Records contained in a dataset

==================================================

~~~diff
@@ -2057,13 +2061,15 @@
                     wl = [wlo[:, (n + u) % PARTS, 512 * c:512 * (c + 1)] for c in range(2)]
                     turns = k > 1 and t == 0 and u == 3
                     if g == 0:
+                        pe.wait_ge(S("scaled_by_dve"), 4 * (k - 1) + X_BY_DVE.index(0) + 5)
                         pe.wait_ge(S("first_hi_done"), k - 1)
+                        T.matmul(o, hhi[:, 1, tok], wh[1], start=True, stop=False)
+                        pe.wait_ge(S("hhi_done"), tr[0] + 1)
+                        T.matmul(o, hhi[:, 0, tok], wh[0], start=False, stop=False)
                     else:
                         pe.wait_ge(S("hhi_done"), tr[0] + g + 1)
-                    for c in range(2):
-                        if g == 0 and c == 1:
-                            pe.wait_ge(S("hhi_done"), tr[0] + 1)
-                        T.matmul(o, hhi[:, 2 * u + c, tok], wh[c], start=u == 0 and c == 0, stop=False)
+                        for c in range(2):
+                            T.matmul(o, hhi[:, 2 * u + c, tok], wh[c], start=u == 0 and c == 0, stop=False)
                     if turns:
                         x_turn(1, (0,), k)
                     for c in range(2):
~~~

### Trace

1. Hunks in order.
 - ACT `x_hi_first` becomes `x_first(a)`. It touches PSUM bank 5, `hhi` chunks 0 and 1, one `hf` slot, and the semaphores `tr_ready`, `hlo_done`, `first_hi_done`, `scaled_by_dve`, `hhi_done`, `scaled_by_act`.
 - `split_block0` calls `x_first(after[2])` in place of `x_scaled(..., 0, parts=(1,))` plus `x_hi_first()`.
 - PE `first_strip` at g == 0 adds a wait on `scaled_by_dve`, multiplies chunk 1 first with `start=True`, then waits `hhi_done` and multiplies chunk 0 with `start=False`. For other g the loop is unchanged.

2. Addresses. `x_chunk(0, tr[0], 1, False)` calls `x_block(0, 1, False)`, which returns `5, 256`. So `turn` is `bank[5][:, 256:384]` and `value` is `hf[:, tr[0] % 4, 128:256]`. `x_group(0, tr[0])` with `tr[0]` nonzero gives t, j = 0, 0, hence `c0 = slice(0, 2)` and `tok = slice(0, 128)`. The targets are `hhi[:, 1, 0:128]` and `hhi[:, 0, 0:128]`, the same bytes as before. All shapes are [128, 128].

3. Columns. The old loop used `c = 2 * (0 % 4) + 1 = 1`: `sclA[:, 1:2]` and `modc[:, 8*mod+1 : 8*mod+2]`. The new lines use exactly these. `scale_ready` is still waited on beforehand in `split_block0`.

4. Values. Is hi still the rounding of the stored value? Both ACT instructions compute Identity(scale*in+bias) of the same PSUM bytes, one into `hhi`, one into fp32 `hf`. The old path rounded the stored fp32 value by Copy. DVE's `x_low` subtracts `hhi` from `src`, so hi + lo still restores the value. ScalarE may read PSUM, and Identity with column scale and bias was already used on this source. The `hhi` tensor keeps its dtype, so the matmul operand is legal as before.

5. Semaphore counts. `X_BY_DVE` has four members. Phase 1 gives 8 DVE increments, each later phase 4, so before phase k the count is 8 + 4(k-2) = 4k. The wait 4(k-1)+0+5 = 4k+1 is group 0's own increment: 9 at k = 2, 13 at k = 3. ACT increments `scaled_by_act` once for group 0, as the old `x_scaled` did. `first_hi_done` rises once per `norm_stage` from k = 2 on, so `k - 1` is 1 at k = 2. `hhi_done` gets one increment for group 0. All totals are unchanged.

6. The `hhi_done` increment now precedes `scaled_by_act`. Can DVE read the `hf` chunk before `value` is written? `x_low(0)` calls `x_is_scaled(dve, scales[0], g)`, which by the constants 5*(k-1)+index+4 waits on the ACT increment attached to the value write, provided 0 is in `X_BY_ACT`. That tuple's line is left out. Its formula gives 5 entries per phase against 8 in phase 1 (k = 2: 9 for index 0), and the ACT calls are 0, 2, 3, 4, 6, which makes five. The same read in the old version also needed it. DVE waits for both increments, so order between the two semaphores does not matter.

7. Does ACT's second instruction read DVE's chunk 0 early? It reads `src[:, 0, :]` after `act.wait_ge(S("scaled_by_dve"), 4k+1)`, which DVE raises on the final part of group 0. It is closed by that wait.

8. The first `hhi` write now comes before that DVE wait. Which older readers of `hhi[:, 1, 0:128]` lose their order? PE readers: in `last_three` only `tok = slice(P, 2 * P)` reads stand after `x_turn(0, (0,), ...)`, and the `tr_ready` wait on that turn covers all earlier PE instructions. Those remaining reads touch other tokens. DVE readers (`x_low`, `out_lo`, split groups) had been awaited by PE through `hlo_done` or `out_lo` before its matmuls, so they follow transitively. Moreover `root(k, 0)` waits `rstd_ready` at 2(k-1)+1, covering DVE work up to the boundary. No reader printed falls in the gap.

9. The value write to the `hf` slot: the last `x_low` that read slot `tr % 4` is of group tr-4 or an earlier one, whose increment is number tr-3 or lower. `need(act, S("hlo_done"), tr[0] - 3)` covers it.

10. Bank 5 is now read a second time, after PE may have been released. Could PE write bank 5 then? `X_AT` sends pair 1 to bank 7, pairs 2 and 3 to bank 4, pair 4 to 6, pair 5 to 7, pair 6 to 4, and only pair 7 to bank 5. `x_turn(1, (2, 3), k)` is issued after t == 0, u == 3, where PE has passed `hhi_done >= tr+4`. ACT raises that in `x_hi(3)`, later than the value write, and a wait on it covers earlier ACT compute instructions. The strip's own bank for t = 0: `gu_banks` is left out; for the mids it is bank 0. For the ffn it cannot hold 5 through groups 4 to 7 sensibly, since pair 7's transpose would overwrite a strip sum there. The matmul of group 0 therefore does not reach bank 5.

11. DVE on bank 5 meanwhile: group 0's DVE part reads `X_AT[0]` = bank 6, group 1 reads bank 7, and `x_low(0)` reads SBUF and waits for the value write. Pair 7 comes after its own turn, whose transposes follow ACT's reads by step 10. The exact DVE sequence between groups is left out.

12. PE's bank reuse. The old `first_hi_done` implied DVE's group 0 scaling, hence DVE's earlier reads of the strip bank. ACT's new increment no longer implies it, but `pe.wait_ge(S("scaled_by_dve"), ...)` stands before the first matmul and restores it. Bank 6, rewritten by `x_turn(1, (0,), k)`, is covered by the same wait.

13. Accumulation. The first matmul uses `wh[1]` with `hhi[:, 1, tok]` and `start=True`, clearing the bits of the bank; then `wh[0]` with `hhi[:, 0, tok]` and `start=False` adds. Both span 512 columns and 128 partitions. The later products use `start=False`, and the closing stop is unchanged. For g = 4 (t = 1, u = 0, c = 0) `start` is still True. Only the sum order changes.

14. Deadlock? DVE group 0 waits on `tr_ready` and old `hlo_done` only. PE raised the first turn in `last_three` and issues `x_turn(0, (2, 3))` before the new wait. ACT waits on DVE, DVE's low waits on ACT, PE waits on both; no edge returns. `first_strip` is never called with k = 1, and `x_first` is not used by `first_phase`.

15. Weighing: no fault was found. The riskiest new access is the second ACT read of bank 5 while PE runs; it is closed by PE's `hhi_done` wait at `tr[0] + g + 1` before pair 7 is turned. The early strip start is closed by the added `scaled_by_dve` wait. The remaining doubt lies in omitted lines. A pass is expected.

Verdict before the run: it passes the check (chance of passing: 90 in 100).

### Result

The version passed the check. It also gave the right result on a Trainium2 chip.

==================================================

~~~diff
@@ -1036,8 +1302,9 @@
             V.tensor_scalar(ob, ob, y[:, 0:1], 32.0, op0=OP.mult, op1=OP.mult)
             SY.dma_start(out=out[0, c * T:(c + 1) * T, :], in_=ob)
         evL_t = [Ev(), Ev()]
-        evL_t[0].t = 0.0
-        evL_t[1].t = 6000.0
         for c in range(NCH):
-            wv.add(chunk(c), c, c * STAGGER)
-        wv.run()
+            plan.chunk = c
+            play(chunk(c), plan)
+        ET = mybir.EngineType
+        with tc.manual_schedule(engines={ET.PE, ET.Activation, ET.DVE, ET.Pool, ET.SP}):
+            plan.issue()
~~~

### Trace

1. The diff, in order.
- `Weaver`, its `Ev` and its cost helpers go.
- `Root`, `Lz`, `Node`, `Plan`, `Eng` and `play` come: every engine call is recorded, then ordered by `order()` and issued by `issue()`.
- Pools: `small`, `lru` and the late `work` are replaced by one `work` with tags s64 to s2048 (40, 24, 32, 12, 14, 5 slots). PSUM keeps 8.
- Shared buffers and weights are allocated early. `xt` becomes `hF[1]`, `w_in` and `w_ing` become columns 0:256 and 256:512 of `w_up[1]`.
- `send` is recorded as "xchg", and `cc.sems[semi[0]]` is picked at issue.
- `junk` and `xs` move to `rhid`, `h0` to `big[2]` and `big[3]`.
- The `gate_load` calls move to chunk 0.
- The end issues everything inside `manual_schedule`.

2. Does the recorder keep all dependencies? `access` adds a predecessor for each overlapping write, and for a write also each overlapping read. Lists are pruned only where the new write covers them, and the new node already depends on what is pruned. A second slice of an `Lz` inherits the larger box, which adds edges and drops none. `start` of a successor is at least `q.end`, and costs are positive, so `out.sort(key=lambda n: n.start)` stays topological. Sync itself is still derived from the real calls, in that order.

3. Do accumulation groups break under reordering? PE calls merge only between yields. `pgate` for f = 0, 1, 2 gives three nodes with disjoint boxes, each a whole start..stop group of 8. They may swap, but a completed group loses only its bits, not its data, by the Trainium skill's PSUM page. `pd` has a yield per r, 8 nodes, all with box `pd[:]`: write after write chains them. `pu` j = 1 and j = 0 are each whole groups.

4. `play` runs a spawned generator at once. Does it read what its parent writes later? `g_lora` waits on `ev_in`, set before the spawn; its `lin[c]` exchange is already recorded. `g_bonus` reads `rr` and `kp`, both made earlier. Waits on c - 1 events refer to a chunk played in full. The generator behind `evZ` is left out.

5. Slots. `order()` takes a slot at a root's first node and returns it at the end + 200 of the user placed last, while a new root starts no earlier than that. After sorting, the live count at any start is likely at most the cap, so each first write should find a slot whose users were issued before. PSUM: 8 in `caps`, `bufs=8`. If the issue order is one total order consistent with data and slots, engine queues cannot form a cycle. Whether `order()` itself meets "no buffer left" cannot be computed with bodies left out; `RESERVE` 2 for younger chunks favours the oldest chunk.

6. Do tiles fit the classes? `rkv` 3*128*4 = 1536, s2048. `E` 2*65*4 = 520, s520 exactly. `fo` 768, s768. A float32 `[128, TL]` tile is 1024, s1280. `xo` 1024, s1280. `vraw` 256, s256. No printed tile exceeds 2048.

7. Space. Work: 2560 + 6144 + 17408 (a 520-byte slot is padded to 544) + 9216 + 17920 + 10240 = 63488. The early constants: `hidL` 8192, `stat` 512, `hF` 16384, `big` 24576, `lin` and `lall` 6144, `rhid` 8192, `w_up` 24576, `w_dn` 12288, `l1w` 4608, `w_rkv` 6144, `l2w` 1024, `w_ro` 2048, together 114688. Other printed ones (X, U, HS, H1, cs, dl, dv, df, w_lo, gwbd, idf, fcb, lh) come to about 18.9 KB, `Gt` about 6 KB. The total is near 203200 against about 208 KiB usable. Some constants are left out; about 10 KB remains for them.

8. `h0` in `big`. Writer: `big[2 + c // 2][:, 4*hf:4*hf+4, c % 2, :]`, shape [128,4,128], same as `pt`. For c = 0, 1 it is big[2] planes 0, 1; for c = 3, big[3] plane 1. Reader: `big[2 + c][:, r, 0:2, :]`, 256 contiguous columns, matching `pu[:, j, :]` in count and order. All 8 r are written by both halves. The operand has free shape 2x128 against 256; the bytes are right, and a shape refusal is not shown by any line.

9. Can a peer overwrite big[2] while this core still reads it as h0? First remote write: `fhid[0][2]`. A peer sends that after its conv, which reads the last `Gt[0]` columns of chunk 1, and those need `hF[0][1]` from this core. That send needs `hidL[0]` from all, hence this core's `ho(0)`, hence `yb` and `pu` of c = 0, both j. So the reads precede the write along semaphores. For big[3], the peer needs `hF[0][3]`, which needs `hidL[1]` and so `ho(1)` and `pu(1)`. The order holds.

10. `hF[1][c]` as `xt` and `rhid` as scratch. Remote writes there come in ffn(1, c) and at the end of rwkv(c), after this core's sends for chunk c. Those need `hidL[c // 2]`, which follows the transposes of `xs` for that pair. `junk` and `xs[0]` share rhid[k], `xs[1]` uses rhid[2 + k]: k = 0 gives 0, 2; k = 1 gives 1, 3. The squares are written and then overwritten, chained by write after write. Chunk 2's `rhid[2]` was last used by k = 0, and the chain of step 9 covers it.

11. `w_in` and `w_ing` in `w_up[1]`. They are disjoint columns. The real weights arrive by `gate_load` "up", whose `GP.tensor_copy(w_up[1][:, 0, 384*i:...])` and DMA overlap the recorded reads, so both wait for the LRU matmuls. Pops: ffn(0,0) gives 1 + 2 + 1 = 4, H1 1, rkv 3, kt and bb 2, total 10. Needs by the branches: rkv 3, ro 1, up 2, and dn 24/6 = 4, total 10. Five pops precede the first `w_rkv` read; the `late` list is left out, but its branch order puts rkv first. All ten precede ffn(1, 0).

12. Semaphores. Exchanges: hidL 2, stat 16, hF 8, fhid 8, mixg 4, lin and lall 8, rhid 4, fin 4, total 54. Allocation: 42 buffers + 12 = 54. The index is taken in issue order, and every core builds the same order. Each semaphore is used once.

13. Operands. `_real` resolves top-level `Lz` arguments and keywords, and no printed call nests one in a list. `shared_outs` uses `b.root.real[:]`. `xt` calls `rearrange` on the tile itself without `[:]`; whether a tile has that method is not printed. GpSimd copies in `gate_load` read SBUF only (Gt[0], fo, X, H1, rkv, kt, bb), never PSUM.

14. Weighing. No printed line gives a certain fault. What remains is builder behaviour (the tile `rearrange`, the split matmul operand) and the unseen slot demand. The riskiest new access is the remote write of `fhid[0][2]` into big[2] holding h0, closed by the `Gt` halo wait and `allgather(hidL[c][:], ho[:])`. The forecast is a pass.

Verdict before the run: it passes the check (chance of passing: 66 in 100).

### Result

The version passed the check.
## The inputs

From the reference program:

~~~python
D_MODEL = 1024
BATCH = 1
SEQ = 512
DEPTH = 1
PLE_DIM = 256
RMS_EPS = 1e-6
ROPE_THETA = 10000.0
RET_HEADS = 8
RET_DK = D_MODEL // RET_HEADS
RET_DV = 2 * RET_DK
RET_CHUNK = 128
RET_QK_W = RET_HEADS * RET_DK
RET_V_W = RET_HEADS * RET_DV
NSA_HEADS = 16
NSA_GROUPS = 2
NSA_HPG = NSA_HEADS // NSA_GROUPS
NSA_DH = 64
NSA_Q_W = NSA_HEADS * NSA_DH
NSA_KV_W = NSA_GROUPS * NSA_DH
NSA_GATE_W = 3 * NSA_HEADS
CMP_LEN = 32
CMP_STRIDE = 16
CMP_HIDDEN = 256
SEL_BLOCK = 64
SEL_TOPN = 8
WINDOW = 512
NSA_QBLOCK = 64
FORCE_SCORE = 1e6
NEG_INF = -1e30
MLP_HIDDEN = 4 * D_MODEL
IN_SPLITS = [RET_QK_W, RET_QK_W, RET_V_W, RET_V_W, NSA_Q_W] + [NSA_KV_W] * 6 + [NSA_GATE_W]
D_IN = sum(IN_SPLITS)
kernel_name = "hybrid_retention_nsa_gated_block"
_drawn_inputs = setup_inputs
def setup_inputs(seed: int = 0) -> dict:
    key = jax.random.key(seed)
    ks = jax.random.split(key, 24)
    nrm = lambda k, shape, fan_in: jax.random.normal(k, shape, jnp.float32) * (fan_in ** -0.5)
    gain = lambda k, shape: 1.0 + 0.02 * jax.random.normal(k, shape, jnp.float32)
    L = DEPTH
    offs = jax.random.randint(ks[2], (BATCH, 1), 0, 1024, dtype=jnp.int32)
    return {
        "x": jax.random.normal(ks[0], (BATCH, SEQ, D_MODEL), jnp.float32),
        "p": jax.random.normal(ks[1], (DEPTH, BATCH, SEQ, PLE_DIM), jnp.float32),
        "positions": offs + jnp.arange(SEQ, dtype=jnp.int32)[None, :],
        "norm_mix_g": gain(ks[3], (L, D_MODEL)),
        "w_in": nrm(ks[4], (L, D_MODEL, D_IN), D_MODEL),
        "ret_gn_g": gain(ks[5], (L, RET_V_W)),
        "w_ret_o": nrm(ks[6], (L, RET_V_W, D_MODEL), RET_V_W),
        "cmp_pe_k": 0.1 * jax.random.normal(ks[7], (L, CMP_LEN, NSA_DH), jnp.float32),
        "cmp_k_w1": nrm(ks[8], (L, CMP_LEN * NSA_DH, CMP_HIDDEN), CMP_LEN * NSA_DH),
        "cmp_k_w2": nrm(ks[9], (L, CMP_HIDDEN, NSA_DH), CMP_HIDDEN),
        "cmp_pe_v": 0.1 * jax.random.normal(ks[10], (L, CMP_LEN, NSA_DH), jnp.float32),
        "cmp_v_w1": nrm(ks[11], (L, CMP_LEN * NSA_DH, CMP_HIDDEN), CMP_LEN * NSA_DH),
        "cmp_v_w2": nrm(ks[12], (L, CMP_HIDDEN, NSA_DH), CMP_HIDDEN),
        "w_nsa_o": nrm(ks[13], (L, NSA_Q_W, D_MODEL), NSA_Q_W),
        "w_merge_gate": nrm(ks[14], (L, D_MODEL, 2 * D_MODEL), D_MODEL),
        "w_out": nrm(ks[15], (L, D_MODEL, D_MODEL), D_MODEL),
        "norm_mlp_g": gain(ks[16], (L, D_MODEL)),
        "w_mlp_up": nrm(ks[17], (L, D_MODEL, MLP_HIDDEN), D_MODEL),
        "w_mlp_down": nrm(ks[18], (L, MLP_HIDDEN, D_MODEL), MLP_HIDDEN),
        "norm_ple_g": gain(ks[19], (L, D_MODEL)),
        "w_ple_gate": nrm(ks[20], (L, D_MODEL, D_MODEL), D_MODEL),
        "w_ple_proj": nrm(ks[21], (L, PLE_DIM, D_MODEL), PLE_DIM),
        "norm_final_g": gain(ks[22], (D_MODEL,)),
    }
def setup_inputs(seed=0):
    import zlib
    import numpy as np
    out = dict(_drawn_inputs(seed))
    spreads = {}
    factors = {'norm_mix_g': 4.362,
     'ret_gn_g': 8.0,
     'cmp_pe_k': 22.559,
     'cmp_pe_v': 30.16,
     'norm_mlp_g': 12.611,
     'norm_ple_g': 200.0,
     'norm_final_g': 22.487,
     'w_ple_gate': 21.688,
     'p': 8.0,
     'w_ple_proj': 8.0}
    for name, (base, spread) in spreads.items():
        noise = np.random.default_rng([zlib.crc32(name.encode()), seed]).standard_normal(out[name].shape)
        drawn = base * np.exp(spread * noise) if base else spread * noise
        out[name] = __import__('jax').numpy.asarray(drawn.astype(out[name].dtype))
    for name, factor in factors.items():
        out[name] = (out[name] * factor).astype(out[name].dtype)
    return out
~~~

==================================================

What is needed ::
Would you please repeat exactly the lines above, starting at the line with "9 covers it." and stopping at the line with "14. Weighing. No", both included?

Written answer ::
10. `hF[1][c]` as `xt` and `rhid` as scratch. Remote writes there come in ffn(1, c) and at the end of rwkv(c), after this core's sends for chunk c. Those need `hidL[c // 2]`, which follows the transposes of `xs` for that pair. `junk` and `xs[0]` share rhid[k], `xs[1]` uses rhid[2 + k]: k = 0 gives 0, 2; k = 1 gives 1, 3. The squares are written and then overwritten, chained by write after write. Chunk 2's `rhid[2]` was last used by k = 0, and the chain of step 9 covers it.

11. `w_in` and `w_ing` in `w_up[1]`. They are disjoint columns. The real weights arrive by `gate_load` "up", whose `GP.tensor_copy(w_up[1][:, 0, 384*i:...])` and DMA overlap the recorded reads, so both wait for the LRU matmuls. Pops: ffn(0,0) gives 1 + 2 + 1 = 4, H1 1, rkv 3, kt and bb 2, total 10. Needs by the branches: rkv 3, ro 1, up 2, and dn 24/6 = 4, total 10. Five pops precede the first `w_rkv` read; the `late` list is left out, but its branch order puts rkv first. All ten precede ffn(1, 0).

12. Semaphores. Exchanges: hidL 2, stat 16, hF 8, fhid 8, mixg 4, lin and lall 8, rhid 4, fin 4, total 54. Allocation: 42 buffers + 12 = 54. The index is taken in issue order, and every core builds the same order. Each semaphore is used once.

13. Operands. `_real` resolves top-level `Lz` arguments and keywords, and no printed call nests one in a list. `shared_outs` uses `b.root.real[:]`. `xt` calls `rearrange` on the tile itself without `[:]`; whether a tile has that method is not printed. GpSimd copies in `gate_load` read SBUF only (Gt[0], fo, X, H1, rkv, kt, bb), never PSUM.

14. Weighing. No printed line gives a certain fault. What remains is builder behaviour (the tile `rearrange`, the split matmul operand) and the unseen slot demand. The riskiest new access is the remote write of `fhid[0][2]` into big[2] holding h0, closed by the `Gt` halo wait and `allgather(hidL[c][:], ho[:])`. The forecast is a pass.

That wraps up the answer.